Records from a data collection
---------------
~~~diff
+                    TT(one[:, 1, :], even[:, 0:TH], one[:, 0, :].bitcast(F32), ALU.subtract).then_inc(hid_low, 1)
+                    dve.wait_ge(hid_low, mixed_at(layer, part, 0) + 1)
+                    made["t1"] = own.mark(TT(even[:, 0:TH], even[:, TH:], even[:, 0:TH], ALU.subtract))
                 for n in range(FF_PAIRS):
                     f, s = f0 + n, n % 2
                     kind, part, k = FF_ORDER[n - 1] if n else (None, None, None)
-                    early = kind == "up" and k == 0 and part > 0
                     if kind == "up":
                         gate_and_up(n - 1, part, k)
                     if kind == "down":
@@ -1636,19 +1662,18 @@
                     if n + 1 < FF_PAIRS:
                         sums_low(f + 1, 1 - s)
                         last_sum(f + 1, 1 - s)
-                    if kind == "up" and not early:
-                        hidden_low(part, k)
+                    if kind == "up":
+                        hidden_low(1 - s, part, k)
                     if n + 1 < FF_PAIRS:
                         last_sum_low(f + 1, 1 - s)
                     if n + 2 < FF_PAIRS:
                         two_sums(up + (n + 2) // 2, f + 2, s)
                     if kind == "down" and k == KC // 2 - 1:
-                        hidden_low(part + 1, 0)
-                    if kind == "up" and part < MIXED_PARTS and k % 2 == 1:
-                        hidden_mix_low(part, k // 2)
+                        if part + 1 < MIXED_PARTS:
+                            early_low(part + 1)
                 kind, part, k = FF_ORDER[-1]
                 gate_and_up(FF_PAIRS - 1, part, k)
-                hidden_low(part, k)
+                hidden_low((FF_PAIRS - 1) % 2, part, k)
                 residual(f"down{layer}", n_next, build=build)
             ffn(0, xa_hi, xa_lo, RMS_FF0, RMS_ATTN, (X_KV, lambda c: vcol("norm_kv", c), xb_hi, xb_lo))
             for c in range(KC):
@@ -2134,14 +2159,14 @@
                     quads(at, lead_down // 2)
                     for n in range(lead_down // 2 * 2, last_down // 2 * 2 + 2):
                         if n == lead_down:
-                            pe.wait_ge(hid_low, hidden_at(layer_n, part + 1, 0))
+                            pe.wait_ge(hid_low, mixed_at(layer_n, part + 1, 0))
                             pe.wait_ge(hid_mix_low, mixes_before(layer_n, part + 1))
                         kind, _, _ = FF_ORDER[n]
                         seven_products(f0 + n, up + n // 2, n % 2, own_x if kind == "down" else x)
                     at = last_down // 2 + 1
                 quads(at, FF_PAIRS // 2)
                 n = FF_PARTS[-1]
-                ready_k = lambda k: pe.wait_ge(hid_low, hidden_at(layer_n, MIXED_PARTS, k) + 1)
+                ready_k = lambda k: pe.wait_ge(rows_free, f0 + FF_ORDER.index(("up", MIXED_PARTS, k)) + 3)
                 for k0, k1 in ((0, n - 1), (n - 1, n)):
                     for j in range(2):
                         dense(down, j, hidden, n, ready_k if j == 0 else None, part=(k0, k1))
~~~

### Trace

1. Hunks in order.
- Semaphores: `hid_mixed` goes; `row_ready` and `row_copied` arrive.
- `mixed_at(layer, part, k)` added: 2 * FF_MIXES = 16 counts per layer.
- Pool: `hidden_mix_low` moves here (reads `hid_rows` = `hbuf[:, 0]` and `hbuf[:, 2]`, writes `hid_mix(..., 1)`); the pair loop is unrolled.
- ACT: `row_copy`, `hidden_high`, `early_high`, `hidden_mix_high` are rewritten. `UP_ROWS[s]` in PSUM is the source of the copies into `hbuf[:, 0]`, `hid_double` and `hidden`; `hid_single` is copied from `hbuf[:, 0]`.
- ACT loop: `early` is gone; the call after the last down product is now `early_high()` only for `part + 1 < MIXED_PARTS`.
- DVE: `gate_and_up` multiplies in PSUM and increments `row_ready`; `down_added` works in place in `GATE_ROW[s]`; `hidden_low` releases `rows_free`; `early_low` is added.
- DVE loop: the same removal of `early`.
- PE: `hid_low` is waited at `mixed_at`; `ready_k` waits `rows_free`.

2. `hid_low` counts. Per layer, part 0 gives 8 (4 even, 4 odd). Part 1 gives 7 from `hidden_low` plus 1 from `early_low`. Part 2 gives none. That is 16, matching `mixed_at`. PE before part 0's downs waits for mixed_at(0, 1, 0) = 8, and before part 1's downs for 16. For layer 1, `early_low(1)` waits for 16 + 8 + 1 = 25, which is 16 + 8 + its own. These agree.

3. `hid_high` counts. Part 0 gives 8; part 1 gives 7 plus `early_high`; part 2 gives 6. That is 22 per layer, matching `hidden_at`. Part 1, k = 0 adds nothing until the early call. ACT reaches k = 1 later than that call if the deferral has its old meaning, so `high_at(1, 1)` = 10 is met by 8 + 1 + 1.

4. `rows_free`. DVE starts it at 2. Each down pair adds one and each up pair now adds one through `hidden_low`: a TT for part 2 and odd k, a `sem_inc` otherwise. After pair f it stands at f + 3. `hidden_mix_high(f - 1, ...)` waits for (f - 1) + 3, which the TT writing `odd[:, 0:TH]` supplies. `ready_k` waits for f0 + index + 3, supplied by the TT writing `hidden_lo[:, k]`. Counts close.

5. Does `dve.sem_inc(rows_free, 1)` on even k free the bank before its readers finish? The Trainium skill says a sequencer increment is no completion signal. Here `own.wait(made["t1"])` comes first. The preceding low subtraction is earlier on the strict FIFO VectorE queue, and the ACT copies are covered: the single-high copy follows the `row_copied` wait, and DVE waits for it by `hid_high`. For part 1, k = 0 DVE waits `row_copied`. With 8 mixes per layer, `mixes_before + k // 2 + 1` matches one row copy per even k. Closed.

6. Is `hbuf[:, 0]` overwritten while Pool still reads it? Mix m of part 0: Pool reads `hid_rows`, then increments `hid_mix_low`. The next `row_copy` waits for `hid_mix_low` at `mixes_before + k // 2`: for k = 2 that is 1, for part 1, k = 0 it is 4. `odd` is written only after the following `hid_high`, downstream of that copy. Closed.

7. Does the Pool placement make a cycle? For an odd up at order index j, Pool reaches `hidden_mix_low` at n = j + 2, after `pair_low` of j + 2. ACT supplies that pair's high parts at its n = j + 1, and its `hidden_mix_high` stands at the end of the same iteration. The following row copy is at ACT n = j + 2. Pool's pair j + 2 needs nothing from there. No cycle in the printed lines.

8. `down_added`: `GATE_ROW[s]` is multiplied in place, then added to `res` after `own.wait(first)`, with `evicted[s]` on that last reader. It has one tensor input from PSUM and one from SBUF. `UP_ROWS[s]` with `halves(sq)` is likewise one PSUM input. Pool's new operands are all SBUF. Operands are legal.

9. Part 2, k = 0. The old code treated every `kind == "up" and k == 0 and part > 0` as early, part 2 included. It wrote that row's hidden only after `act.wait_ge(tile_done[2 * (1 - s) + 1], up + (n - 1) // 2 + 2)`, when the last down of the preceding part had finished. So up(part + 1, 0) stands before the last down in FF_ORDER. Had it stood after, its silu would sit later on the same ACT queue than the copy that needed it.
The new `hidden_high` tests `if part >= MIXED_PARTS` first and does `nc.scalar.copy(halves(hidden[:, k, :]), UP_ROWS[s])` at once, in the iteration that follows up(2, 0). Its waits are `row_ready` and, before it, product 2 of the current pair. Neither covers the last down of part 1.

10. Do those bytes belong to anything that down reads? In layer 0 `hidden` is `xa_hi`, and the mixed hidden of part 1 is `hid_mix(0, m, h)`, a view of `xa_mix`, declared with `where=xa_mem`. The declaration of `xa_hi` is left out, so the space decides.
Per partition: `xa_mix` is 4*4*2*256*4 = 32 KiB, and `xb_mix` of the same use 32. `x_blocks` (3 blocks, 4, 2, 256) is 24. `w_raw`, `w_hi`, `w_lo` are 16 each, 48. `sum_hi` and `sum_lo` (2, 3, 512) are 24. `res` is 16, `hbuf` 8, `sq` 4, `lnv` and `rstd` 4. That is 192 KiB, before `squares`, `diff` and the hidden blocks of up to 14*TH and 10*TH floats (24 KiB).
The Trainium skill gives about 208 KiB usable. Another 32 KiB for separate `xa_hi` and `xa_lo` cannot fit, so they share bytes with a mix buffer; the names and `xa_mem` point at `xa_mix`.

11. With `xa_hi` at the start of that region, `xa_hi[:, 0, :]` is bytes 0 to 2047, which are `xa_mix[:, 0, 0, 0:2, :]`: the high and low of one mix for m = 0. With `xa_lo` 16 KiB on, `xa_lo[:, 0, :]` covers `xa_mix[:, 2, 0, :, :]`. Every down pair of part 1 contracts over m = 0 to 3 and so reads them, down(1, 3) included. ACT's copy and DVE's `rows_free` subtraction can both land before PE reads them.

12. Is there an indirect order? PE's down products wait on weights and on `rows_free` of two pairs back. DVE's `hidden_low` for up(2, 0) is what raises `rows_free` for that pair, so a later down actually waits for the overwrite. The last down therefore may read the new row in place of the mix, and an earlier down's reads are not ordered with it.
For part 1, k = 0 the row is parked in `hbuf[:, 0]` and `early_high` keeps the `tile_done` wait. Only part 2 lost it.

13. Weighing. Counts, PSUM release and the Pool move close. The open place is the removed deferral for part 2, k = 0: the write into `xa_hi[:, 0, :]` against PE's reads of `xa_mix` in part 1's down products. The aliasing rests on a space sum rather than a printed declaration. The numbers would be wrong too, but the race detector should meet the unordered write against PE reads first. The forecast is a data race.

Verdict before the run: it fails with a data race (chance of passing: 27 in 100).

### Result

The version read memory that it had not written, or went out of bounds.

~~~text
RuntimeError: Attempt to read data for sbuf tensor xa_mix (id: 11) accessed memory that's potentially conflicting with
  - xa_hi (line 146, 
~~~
---------------
In the records above, the line with "PSUM is the" marks the start and the line with "DVE starts it" marks the end; copy that stretch exactly, both lines included, and nothing else.

- ACT: `row_copy`, `hidden_high`, `early_high`, `hidden_mix_high` are rewritten. `UP_ROWS[s]` in PSUM is the source of the copies into `hbuf[:, 0]`, `hid_double` and `hidden`; `hid_single` is copied from `hbuf[:, 0]`.
- ACT loop: `early` is gone; the call after the last down product is now `early_high()` only for `part + 1 < MIXED_PARTS`.
- DVE: `gate_and_up` multiplies in PSUM and increments `row_ready`; `down_added` works in place in `GATE_ROW[s]`; `hidden_low` releases `rows_free`; `early_low` is added.
- DVE loop: the same removal of `early`.
- PE: `hid_low` is waited at `mixed_at`; `ready_k` waits `rows_free`.

2. `hid_low` counts. Per layer, part 0 gives 8 (4 even, 4 odd). Part 1 gives 7 from `hidden_low` plus 1 from `early_low`. Part 2 gives none. That is 16, matching `mixed_at`. PE before part 0's downs waits for mixed_at(0, 1, 0) = 8, and before part 1's downs for 16. For layer 1, `early_low(1)` waits for 16 + 8 + 1 = 25, which is 16 + 8 + its own. These agree.

3. `hid_high` counts. Part 0 gives 8; part 1 gives 7 plus `early_high`; part 2 gives 6. That is 22 per layer, matching `hidden_at`. Part 1, k = 0 adds nothing until the early call. ACT reaches k = 1 later than that call if the deferral has its old meaning, so `high_at(1, 1)` = 10 is met by 8 + 1 + 1.

4. `rows_free`. DVE starts it at 2. Each down pair adds one and each up pair now adds one through `hidden_low`: a TT for part 2 and odd k, a `sem_inc` otherwise. After pair f it stands at f + 3. `hidden_mix_high(f - 1, ...)` waits for (f - 1) + 3, which the TT writing `odd[:, 0:TH]` supplies. `ready_k` waits for f0 + index + 3, supplied by the TT writing `hidden_lo[:, k]`. Counts close.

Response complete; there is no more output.